■ REQUIREMENT ■
Read through the listing, and wherever a line holds the word "multiplication", return it.

■ DATA FOR THIS EXERCISE ■
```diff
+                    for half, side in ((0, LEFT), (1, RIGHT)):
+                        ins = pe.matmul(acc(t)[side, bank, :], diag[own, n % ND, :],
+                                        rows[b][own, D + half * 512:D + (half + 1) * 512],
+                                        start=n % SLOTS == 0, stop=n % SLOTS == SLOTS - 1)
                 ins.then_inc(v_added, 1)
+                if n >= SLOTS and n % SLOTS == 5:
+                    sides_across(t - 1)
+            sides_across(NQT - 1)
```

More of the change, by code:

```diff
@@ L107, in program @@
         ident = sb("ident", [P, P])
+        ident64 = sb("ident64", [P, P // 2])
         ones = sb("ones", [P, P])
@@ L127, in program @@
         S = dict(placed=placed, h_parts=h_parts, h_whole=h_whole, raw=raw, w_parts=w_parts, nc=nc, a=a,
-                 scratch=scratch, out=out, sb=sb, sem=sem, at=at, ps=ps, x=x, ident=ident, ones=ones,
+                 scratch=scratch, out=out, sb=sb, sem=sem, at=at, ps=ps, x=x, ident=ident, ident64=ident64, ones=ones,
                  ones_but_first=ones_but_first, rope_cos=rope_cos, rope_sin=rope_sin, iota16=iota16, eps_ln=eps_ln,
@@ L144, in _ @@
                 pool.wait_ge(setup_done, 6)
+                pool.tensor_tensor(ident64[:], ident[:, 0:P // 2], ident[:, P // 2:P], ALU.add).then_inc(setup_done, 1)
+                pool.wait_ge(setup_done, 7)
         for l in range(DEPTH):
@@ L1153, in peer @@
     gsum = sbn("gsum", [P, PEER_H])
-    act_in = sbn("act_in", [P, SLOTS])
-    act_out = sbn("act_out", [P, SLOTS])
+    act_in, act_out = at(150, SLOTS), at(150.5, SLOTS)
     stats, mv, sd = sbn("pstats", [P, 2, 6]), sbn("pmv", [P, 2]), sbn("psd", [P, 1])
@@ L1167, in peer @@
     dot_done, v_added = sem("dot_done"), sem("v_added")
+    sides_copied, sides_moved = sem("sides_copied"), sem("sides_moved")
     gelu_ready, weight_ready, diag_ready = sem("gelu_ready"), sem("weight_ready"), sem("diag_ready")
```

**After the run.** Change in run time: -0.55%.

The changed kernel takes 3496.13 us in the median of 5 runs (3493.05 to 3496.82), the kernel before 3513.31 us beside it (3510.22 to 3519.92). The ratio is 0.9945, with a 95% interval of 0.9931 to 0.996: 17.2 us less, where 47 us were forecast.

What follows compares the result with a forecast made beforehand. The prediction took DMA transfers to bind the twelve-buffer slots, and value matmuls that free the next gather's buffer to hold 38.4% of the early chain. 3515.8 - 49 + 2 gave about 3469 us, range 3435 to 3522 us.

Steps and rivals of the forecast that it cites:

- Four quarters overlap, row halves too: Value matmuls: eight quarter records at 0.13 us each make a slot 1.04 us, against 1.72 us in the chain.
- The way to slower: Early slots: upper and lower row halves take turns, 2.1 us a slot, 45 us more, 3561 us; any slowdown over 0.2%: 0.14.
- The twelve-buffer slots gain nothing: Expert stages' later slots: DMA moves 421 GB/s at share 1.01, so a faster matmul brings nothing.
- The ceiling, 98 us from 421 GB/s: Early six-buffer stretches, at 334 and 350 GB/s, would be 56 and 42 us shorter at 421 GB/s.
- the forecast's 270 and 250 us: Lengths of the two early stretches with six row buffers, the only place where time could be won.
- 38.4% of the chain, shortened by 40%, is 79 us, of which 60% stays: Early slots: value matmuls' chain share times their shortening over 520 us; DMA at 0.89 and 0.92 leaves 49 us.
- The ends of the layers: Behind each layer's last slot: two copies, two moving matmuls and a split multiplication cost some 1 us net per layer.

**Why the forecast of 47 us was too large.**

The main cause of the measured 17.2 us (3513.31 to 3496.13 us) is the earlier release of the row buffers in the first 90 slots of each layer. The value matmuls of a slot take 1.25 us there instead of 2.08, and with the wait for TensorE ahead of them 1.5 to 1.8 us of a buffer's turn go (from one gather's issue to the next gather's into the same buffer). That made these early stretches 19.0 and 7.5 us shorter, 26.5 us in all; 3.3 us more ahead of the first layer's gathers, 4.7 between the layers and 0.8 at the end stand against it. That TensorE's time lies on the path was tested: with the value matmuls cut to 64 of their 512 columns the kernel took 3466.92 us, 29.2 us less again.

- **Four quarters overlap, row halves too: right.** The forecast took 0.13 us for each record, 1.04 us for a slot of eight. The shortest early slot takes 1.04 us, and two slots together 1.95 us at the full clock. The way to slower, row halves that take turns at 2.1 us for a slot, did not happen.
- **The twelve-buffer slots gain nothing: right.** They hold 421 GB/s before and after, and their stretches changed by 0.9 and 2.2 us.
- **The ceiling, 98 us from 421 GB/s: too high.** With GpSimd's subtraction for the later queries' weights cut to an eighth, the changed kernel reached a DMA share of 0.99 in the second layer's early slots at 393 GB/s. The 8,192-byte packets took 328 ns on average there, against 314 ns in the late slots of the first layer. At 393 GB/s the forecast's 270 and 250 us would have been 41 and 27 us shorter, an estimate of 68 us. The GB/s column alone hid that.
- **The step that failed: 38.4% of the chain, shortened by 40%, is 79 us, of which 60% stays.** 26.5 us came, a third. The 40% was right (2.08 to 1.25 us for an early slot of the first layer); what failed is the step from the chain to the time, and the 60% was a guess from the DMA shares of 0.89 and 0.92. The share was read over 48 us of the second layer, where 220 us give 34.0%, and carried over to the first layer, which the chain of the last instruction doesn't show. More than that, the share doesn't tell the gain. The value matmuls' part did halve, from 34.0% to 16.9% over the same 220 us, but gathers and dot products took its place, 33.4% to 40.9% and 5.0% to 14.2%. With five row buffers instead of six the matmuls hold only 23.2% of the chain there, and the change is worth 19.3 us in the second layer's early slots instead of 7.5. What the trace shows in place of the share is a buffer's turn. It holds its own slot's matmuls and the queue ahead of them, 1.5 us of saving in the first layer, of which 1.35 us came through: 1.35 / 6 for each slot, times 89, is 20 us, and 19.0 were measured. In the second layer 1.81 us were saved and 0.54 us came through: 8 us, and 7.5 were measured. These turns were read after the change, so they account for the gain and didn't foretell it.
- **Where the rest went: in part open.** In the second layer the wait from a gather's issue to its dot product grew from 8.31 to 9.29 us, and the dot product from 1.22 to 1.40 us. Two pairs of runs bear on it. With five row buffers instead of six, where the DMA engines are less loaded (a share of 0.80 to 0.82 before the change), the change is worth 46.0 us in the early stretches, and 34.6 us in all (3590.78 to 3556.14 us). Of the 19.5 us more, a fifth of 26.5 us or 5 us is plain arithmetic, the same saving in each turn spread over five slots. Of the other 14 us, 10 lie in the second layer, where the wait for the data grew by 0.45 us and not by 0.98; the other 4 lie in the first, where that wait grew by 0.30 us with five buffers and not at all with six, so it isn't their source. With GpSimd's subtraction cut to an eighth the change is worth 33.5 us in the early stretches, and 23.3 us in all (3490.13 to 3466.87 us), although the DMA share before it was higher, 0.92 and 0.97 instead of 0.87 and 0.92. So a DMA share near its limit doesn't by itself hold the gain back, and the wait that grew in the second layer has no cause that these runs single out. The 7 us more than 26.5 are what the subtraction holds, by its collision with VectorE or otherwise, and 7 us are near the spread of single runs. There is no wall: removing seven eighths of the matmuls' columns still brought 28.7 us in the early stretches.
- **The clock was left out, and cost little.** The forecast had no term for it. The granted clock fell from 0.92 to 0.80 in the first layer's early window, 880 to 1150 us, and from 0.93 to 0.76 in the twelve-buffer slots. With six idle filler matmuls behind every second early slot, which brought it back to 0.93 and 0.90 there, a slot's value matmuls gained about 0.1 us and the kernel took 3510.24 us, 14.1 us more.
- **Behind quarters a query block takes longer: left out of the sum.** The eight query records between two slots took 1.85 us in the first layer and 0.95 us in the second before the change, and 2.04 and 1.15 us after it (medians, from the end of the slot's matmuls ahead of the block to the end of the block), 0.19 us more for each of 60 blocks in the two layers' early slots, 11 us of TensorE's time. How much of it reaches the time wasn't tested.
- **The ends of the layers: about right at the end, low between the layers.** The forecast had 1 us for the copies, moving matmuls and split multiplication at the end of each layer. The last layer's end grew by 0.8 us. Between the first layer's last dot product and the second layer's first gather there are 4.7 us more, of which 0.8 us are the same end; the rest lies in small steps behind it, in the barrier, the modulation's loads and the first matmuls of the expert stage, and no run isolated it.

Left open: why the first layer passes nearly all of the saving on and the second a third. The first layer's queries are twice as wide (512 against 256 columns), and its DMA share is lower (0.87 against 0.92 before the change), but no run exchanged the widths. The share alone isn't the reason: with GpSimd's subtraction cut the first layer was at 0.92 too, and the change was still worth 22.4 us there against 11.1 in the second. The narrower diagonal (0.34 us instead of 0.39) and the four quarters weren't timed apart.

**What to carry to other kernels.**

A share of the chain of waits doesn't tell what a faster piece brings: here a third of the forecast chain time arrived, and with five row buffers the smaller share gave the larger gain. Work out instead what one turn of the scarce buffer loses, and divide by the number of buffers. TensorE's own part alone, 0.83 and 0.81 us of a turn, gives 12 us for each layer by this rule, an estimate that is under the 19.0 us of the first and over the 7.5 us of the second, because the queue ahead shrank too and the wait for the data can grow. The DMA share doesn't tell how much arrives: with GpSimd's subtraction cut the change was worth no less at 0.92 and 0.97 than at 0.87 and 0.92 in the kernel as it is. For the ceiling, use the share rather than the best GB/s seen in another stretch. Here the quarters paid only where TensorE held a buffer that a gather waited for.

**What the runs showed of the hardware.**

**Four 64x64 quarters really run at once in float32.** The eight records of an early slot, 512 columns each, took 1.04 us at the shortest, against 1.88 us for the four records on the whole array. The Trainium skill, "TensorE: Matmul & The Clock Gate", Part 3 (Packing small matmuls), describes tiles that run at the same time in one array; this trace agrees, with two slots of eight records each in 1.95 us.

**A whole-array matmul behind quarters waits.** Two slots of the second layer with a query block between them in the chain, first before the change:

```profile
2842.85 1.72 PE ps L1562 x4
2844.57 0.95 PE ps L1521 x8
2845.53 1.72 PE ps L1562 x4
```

■ WRITTEN SOLUTION ■
- The ends of the layers: Behind each layer's last slot: two copies, two moving matmuls and a split multiplication cost some 1 us net per layer.
- **The ends of the layers: about right at the end, low between the layers.** The forecast had 1 us for the copies, moving matmuls and split multiplication at the end of each layer. The last layer's end grew by 0.8 us. Between the first layer's last dot product and the second layer's first gather there are 4.7 us more, of which 0.8 us are the same end; the rest lies in small steps behind it, in the barrier, the modulation's loads and the first matmuls of the expert stage, and no run isolated it.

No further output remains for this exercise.